• _Work to complete_
Each line below from the one containing "- New semaphores: pe_gmix, gp_wlo, dve_tap, dve_rtap." through the one containing "split into quarters." is to be given again exactly, and no line outside that span.

• _Items from a data source_
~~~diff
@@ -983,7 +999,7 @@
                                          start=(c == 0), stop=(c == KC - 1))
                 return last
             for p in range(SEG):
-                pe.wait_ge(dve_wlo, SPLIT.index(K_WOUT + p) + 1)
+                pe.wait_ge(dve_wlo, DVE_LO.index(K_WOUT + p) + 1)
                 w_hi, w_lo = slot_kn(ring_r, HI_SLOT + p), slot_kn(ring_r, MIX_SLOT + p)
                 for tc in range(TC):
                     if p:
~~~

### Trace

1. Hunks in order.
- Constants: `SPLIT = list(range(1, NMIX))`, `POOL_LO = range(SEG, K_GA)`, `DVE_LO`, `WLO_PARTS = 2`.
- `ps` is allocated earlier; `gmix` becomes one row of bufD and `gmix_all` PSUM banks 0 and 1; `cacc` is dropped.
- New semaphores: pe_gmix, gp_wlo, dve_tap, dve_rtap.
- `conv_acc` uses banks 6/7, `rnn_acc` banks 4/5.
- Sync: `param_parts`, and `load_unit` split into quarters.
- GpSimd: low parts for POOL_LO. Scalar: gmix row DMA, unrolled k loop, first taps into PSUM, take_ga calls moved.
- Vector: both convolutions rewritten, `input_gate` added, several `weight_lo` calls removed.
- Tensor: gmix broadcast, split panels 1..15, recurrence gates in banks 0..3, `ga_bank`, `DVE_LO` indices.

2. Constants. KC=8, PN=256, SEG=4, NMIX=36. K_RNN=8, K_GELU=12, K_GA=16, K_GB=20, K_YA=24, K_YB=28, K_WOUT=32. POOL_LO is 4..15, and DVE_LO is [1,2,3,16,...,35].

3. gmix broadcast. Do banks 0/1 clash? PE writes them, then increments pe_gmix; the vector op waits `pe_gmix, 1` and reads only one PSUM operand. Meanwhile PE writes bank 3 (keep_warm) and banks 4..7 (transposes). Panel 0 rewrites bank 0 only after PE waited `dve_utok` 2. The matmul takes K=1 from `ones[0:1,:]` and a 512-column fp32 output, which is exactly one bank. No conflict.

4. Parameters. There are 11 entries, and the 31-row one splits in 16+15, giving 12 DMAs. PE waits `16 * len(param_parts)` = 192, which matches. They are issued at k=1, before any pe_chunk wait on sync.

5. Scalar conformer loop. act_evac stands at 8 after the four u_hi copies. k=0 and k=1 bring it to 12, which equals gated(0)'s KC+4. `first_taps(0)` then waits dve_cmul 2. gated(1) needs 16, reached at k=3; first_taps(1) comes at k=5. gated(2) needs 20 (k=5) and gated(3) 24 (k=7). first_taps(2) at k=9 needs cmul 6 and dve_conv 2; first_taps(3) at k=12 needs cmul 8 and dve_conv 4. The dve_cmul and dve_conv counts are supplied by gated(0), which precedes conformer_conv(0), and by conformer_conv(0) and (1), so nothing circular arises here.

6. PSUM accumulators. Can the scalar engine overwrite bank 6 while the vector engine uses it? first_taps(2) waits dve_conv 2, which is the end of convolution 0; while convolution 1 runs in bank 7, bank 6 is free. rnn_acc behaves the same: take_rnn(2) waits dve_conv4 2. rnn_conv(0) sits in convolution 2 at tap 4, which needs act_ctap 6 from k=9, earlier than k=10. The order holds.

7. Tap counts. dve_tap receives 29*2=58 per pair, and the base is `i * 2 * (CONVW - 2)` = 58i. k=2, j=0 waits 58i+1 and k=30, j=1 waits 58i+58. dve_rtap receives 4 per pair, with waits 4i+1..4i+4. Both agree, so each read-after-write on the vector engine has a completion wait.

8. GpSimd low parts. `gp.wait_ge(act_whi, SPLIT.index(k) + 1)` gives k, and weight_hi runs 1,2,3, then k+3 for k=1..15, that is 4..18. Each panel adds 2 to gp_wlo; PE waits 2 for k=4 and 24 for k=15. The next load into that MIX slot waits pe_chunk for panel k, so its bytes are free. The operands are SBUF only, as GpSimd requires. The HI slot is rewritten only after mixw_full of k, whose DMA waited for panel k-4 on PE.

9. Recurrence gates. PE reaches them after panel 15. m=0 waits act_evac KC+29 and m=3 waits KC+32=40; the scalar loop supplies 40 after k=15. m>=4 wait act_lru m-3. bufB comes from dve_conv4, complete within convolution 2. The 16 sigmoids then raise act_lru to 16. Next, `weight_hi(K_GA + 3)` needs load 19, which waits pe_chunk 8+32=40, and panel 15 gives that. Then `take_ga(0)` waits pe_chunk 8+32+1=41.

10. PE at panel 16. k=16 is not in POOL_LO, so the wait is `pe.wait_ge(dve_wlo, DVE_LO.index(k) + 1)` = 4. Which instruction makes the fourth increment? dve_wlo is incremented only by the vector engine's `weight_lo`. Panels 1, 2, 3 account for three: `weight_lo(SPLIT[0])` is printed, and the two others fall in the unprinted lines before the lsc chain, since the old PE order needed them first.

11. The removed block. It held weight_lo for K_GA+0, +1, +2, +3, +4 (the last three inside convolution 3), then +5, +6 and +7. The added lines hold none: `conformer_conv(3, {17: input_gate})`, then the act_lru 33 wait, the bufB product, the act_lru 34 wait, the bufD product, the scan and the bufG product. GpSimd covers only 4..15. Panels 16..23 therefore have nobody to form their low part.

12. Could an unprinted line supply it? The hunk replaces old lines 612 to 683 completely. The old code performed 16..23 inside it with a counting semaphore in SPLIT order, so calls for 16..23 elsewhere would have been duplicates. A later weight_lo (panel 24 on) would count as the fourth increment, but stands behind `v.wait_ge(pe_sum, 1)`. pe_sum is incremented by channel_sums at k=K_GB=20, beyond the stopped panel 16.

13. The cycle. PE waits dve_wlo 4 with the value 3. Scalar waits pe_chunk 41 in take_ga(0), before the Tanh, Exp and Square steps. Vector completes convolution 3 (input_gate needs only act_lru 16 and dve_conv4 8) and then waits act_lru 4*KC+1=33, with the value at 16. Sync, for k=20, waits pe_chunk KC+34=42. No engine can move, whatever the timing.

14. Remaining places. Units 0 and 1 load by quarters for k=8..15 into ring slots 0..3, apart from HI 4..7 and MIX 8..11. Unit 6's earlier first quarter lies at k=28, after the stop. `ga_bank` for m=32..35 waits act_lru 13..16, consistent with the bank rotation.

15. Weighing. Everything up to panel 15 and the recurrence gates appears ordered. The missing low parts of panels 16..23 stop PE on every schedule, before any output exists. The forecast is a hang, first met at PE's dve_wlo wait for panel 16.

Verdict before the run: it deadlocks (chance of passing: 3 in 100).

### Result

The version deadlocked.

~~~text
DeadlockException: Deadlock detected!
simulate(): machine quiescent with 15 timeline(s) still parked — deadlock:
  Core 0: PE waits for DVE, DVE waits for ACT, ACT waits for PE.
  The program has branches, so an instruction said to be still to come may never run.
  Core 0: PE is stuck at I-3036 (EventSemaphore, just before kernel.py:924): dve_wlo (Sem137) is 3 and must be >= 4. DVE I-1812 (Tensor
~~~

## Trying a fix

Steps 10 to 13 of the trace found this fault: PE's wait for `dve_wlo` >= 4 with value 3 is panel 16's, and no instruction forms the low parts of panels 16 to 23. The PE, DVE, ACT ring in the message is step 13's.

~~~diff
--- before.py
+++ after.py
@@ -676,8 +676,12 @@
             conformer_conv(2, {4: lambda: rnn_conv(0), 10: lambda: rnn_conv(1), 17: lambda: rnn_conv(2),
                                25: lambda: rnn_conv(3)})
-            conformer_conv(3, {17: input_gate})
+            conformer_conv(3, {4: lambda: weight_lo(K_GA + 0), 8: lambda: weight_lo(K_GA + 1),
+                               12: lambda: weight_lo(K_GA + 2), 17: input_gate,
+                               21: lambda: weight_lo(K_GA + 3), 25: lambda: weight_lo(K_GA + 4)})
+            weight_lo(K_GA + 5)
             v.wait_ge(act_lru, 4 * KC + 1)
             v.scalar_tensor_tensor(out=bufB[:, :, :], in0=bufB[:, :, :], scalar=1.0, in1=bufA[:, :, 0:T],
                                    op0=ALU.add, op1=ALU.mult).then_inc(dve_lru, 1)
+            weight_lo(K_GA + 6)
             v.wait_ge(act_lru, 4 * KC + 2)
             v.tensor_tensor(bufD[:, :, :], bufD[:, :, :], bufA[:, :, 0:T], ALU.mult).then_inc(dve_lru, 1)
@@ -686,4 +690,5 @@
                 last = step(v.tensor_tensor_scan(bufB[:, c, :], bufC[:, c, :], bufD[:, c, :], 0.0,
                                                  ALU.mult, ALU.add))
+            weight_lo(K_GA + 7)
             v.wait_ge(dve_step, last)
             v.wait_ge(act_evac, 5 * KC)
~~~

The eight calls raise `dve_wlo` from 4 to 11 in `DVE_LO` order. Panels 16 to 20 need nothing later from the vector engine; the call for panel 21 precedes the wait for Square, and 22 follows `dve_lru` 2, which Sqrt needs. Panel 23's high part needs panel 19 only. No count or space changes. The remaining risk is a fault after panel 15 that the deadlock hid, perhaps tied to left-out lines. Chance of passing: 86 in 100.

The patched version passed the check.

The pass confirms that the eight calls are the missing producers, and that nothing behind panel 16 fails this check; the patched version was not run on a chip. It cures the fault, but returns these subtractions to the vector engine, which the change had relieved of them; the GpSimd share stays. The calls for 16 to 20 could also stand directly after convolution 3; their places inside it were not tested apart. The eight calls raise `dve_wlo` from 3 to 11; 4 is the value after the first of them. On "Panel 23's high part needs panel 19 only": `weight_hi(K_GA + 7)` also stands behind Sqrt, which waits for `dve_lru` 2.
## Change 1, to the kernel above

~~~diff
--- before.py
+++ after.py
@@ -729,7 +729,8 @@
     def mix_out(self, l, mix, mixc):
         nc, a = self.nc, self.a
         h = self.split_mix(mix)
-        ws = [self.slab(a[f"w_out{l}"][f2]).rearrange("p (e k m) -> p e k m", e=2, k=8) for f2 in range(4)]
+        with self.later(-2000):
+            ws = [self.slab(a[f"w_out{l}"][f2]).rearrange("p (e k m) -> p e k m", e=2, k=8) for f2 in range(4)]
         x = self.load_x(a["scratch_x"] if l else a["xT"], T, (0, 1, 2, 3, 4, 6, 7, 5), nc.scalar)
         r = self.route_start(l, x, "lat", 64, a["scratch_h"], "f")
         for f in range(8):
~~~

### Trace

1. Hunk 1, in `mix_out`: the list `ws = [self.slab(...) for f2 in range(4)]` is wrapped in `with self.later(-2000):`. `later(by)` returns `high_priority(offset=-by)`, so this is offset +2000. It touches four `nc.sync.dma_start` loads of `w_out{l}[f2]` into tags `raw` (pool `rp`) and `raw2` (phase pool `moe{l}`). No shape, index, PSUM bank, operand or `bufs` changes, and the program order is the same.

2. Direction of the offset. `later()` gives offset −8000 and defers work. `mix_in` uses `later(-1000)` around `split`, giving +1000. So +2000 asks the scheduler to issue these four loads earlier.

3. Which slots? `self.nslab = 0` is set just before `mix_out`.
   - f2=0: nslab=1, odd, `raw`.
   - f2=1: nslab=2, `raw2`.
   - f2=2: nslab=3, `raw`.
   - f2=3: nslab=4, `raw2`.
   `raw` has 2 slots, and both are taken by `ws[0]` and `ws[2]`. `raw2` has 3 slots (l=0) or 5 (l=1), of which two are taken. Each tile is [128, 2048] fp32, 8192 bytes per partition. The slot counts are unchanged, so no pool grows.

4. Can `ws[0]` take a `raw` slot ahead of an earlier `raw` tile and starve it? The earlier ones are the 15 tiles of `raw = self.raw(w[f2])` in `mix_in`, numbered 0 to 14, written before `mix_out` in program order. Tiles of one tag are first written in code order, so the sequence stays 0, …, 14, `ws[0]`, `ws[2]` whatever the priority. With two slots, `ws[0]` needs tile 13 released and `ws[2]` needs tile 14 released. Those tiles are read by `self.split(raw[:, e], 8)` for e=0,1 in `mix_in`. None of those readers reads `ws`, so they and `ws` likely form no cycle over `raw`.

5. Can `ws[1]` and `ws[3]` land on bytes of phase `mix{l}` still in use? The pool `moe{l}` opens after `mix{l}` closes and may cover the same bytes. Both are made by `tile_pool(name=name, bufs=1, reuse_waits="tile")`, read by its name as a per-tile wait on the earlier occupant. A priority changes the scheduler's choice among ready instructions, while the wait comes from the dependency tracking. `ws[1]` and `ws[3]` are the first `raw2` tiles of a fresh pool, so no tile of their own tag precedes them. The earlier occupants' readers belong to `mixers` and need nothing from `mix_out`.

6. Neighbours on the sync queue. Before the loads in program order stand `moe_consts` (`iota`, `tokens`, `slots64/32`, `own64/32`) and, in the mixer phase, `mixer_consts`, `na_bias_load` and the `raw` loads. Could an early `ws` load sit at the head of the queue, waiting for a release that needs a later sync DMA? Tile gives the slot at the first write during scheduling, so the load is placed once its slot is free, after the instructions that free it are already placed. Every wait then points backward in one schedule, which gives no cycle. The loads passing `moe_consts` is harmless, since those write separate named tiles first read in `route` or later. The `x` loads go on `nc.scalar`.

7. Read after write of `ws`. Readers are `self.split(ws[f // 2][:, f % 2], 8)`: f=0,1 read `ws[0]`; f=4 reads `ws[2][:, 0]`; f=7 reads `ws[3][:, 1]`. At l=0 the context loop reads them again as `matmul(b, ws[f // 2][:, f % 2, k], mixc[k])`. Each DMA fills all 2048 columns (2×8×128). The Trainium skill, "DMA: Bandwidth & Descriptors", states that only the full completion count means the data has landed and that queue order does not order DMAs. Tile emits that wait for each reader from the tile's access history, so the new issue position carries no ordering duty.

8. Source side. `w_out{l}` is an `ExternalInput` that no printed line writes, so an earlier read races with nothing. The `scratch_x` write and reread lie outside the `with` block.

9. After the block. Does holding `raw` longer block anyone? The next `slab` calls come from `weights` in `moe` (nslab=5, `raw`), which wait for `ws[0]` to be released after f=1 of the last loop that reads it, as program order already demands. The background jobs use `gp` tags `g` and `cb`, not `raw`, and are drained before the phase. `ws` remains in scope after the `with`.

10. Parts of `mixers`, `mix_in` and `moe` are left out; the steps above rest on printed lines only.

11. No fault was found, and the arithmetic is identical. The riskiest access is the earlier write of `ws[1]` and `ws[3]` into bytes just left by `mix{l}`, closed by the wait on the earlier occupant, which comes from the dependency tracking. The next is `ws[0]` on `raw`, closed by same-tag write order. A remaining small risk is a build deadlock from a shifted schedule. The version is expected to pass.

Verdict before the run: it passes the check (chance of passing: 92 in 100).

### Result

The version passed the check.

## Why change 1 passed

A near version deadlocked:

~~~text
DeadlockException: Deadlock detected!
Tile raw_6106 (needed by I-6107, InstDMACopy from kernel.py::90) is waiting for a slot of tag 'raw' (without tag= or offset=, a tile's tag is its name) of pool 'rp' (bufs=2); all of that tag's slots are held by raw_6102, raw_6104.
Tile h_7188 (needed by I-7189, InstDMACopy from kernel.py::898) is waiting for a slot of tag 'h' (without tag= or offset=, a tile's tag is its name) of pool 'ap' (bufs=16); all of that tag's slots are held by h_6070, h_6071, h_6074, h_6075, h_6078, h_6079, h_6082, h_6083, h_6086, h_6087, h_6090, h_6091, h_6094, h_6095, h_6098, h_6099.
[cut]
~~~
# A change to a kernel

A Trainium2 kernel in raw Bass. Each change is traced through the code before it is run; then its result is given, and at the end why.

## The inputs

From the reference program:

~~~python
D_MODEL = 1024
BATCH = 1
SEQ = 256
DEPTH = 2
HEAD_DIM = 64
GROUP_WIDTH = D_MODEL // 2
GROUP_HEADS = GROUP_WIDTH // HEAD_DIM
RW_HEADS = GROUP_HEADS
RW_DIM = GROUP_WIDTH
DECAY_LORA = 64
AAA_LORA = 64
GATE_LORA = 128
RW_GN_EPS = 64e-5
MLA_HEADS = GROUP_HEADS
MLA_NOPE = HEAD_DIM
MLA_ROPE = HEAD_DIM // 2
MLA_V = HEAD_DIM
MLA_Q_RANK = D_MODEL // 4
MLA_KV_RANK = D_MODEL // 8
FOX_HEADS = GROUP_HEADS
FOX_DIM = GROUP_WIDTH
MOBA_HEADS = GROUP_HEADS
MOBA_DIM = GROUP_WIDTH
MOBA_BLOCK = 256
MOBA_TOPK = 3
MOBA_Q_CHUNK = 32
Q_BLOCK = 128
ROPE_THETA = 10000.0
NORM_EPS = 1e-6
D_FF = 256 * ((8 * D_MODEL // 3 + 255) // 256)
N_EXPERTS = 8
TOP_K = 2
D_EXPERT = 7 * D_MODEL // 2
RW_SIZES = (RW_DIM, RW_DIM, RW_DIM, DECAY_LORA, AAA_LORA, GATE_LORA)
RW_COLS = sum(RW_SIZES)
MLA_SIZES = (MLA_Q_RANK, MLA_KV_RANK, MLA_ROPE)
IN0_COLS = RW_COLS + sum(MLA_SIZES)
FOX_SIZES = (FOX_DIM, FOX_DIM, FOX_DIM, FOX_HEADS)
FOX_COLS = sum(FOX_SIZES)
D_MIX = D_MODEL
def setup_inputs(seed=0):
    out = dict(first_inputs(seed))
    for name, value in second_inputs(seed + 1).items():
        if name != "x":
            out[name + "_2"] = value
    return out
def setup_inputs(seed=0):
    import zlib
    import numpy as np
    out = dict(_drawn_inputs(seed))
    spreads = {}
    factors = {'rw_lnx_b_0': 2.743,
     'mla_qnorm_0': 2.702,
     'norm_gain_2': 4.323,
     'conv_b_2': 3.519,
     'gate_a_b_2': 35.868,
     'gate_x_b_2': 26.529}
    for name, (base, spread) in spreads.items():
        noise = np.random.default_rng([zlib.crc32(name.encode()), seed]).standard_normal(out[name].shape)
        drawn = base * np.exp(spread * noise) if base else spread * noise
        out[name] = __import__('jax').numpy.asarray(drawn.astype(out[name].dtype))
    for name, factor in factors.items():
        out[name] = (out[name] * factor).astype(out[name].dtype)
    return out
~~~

• _Output for this task_
- New semaphores: pe_gmix, gp_wlo, dve_tap, dve_rtap.
- `conv_acc` uses banks 6/7, `rnn_acc` banks 4/5.
- Sync: `param_parts`, and `load_unit` split into quarters.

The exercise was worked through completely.